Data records

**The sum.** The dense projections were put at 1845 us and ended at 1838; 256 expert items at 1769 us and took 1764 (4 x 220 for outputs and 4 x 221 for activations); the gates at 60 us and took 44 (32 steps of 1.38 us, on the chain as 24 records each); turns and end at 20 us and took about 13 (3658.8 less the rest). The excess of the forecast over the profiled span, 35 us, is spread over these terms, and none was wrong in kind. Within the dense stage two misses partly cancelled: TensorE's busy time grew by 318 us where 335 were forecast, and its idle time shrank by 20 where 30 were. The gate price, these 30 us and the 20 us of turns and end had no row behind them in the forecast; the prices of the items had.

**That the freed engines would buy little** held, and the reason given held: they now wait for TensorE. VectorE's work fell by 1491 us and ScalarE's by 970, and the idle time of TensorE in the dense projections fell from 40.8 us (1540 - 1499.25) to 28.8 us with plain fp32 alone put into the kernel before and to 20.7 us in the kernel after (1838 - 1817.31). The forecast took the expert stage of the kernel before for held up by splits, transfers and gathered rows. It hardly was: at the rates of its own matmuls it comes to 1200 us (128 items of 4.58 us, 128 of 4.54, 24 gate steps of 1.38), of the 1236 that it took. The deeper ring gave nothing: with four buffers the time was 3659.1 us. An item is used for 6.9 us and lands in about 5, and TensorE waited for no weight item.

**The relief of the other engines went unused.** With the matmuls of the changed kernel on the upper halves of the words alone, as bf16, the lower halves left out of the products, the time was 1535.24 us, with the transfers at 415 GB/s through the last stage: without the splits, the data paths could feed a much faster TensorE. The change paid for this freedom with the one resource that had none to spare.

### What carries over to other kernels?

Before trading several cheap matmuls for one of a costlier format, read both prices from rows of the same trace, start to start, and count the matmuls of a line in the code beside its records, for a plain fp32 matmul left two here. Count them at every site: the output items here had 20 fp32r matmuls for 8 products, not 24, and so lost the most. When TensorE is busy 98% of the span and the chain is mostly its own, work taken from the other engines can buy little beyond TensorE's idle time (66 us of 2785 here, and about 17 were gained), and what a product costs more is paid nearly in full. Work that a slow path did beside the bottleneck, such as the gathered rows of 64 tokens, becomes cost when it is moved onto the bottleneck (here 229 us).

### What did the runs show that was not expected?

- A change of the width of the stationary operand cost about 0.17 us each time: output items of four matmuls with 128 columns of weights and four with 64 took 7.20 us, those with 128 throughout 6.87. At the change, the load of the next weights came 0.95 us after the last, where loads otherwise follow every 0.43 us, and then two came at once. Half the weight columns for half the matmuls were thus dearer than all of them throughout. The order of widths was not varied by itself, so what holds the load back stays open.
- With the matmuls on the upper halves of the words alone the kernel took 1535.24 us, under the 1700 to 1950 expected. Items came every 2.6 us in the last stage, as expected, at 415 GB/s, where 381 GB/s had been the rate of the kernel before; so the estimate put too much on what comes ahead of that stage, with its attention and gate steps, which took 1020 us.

> **PROBLEM STATEMENT**
Starting from the line with "- A change of", write out every remaining line of the data above exactly, the final line included, and nothing before it.

> **WRITTEN RESPONSE**
- A change of the width of the stationary operand cost about 0.17 us each time: output items of four matmuls with 128 columns of weights and four with 64 took 7.20 us, those with 128 throughout 6.87. At the change, the load of the next weights came 0.95 us after the last, where loads otherwise follow every 0.43 us, and then two came at once. Half the weight columns for half the matmuls were thus dearer than all of them throughout. The order of widths was not varied by itself, so what holds the load back stays open.
- With the matmuls on the upper halves of the words alone the kernel took 1535.24 us, under the 1700 to 1950 expected. Items came every 2.6 us in the last stage, as expected, at 415 GB/s, where 381 GB/s had been the rate of the kernel before; so the estimate put too much on what comes ahead of that stage, with its attention and gate steps, which took 1020 us.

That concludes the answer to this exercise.